Data items:
- Opening Delimiter -

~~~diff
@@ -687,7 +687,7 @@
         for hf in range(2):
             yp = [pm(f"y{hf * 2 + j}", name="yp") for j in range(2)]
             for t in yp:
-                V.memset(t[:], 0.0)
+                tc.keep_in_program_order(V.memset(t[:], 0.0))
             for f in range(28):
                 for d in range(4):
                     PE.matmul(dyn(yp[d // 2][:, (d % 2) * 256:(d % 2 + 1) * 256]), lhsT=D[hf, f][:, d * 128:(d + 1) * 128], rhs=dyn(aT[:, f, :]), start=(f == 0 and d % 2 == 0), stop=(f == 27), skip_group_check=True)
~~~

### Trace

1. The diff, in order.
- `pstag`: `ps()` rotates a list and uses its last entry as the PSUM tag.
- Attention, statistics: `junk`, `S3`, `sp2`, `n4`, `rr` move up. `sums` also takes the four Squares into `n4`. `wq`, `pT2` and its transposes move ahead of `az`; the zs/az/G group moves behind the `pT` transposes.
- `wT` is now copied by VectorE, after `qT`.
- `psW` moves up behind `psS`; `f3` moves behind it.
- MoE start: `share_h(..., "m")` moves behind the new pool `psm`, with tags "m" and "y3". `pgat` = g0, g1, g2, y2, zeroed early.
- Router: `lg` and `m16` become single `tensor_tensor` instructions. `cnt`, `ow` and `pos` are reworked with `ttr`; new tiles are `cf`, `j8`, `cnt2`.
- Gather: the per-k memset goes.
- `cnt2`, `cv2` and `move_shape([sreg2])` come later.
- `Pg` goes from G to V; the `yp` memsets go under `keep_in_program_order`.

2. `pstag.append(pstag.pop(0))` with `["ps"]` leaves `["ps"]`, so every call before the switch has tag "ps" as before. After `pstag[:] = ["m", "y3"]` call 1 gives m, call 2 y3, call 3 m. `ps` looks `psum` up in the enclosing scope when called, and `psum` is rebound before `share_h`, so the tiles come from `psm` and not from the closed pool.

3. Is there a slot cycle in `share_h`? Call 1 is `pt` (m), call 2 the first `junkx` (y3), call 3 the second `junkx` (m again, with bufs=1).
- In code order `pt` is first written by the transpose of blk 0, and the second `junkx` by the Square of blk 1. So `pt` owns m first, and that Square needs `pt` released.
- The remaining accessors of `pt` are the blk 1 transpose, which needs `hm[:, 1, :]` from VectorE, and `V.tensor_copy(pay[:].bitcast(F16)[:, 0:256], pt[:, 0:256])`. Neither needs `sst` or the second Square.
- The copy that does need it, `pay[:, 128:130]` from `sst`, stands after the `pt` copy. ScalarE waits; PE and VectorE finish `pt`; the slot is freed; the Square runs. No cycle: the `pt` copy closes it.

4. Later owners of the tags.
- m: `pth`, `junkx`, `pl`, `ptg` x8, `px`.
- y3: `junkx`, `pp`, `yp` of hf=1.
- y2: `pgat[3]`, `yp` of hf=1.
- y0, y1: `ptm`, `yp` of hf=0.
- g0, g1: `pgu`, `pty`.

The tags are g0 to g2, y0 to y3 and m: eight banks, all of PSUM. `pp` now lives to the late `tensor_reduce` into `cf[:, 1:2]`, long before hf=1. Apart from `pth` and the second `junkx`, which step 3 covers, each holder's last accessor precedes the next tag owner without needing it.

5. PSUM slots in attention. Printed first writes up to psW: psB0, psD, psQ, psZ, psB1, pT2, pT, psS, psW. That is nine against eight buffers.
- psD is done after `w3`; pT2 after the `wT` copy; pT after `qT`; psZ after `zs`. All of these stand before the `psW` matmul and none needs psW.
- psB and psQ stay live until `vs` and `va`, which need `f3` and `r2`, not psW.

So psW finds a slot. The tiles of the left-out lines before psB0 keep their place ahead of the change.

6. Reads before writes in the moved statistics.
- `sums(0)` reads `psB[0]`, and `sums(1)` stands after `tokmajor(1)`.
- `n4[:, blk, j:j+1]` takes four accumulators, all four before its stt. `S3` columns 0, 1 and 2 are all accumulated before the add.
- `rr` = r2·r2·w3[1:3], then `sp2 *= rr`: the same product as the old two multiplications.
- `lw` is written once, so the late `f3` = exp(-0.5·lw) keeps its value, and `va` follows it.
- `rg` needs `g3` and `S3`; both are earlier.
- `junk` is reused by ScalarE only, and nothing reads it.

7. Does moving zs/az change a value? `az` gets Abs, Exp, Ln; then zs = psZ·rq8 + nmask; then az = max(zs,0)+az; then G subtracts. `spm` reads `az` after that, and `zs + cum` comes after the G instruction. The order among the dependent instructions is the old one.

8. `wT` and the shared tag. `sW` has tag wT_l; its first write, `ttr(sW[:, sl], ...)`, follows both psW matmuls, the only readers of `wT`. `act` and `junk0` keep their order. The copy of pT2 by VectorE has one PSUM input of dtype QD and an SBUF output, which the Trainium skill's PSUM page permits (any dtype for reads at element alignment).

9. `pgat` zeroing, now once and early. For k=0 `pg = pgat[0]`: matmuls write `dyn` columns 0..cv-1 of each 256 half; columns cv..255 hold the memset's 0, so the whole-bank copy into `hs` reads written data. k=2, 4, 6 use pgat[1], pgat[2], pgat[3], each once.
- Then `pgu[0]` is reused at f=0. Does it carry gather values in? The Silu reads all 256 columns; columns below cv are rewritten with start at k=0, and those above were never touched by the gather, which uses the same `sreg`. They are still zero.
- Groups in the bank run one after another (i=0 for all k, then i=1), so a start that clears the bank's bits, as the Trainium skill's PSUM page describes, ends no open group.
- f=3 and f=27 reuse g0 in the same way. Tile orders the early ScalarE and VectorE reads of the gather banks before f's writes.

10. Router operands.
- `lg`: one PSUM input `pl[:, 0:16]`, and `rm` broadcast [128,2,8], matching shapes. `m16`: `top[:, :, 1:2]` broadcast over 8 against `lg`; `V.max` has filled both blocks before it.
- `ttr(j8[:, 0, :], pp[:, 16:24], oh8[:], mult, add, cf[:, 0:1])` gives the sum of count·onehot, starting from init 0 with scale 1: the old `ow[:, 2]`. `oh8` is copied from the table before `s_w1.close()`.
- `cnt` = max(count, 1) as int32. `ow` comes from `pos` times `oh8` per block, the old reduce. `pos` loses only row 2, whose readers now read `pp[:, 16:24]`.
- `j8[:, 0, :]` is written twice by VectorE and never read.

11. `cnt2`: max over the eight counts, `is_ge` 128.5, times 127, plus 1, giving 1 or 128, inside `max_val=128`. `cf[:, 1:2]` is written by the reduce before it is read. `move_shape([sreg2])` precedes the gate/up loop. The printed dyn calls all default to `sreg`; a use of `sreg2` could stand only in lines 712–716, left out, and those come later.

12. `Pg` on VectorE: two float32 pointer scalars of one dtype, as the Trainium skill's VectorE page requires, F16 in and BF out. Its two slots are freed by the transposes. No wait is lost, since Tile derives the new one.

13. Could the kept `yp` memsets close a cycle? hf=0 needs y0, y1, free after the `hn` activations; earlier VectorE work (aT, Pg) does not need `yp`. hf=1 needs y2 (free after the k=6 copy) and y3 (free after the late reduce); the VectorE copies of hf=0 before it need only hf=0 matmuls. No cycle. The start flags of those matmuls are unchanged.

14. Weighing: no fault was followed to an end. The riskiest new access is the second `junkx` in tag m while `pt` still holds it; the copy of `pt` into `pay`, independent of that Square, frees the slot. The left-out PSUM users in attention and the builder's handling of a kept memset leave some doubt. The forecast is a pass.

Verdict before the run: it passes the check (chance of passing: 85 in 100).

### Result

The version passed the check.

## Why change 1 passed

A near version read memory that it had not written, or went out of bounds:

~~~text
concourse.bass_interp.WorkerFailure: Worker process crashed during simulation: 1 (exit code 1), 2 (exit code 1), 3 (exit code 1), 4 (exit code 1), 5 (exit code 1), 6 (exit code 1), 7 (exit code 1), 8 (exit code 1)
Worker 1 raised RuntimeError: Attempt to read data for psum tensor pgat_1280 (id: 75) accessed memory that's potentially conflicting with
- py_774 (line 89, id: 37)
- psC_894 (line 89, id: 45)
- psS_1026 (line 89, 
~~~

- Closing Delimiter -

* Your assignment: For the lines above, output exactly those from the line containing "both are earlier." through the line containing "7. Does moving", and skip the others.

* Solution below:
- `rg` needs `g3` and `S3`; both are earlier.
- `junk` is reused by ScalarE only, and nothing reads it.

7. Does moving zs/az change a value? `az` gets Abs, Exp, Ln; then zs = psZ·rq8 + nmask; then az = max(zs,0)+az; then G subtracts. `spm` reads `az` after that, and `zs + cum` comes after the G instruction. The order among the dependent instructions is the old one.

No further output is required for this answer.